- _About this exercise_: When you reach the line containing "8. Who writes" in the data below, begin returning lines exactly as written, and stop once the line containing "10. Is a read" has been returned.

- _Record excerpts_:
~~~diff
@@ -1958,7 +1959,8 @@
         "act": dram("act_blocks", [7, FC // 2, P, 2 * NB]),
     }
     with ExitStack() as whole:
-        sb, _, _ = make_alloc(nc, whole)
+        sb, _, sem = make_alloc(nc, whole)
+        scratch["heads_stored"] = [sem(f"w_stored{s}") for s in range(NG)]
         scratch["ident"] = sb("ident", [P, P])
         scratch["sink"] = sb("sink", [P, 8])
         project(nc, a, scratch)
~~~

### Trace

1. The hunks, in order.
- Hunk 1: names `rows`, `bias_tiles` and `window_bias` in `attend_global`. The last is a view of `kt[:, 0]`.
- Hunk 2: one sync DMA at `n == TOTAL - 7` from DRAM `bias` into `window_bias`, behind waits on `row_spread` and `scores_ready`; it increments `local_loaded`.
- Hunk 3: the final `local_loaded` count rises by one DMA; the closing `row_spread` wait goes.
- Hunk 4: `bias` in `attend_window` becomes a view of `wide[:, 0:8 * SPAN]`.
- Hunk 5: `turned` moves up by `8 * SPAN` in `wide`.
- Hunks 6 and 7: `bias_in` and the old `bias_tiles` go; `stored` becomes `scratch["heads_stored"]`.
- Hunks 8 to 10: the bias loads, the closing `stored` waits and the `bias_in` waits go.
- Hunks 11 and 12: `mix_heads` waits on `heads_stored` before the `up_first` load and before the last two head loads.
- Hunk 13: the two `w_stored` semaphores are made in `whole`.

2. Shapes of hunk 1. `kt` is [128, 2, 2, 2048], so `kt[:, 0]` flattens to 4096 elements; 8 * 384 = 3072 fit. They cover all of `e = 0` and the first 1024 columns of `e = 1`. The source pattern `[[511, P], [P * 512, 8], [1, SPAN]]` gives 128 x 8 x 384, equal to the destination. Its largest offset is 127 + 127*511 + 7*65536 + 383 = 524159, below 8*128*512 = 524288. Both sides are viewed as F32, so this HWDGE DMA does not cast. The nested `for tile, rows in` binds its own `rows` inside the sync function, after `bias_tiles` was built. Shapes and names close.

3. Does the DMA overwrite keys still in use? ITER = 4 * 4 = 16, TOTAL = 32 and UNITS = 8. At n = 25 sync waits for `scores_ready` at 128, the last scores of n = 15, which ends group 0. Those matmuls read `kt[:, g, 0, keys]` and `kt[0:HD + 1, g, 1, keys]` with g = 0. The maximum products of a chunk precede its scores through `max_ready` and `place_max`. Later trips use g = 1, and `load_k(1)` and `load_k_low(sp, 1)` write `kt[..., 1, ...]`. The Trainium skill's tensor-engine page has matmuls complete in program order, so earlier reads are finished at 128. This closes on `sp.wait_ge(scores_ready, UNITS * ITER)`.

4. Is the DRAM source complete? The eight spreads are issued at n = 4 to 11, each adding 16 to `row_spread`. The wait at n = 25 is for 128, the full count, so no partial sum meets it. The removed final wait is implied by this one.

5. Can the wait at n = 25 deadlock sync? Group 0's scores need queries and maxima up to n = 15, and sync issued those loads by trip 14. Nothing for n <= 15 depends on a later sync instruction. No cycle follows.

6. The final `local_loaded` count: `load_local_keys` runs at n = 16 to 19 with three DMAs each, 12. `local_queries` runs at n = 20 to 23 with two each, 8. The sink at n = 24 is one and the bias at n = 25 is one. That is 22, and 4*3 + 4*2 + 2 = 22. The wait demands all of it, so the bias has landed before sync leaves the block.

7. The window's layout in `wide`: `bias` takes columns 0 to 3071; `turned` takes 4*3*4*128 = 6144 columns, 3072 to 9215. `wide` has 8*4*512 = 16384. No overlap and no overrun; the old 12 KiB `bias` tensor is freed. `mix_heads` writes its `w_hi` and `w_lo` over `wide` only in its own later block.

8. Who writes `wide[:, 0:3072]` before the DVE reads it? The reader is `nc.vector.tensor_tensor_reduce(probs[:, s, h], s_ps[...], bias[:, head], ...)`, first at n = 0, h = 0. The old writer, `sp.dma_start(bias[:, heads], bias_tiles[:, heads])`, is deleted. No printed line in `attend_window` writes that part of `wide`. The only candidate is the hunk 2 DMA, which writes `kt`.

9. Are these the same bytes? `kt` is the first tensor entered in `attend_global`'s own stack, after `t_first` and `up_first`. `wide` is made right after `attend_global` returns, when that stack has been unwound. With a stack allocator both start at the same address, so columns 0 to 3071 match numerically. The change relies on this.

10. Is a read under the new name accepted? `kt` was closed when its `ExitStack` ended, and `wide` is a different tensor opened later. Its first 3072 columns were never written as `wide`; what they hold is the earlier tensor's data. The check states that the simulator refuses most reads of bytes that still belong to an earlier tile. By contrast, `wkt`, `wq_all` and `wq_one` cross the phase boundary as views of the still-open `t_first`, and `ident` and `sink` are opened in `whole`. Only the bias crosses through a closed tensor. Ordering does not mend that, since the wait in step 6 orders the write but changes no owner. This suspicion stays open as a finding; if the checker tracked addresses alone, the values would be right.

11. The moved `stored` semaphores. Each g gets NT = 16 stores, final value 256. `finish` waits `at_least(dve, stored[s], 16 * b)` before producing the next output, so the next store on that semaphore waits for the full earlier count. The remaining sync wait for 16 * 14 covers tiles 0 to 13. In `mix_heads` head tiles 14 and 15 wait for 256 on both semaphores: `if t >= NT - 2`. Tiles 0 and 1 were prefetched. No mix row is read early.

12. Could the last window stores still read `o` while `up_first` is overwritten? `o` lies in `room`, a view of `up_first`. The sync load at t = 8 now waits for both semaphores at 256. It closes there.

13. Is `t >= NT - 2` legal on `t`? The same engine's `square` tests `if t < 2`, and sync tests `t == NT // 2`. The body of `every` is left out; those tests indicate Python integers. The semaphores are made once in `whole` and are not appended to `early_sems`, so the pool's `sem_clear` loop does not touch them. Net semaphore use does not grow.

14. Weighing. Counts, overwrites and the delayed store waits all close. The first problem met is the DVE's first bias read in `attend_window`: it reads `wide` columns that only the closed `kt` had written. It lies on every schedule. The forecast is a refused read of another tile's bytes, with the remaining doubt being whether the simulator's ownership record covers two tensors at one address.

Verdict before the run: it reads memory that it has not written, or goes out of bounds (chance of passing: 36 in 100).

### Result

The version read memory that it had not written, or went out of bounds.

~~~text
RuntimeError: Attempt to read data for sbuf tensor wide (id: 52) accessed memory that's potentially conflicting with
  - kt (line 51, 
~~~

- _Completed exercise_:
8. Who writes `wide[:, 0:3072]` before the DVE reads it? The reader is `nc.vector.tensor_tensor_reduce(probs[:, s, h], s_ps[...], bias[:, head], ...)`, first at n = 0, h = 0. The old writer, `sp.dma_start(bias[:, heads], bias_tiles[:, heads])`, is deleted. No printed line in `attend_window` writes that part of `wide`. The only candidate is the hunk 2 DMA, which writes `kt`.

9. Are these the same bytes? `kt` is the first tensor entered in `attend_global`'s own stack, after `t_first` and `up_first`. `wide` is made right after `attend_global` returns, when that stack has been unwound. With a stack allocator both start at the same address, so columns 0 to 3071 match numerically. The change relies on this.

10. Is a read under the new name accepted? `kt` was closed when its `ExitStack` ended, and `wide` is a different tensor opened later. Its first 3072 columns were never written as `wide`; what they hold is the earlier tensor's data. The check states that the simulator refuses most reads of bytes that still belong to an earlier tile. By contrast, `wkt`, `wq_all` and `wq_one` cross the phase boundary as views of the still-open `t_first`, and `ident` and `sink` are opened in `whole`. Only the bias crosses through a closed tensor. Ordering does not mend that, since the wait in step 6 orders the write but changes no owner. This suspicion stays open as a finding; if the checker tracked addresses alone, the values would be right.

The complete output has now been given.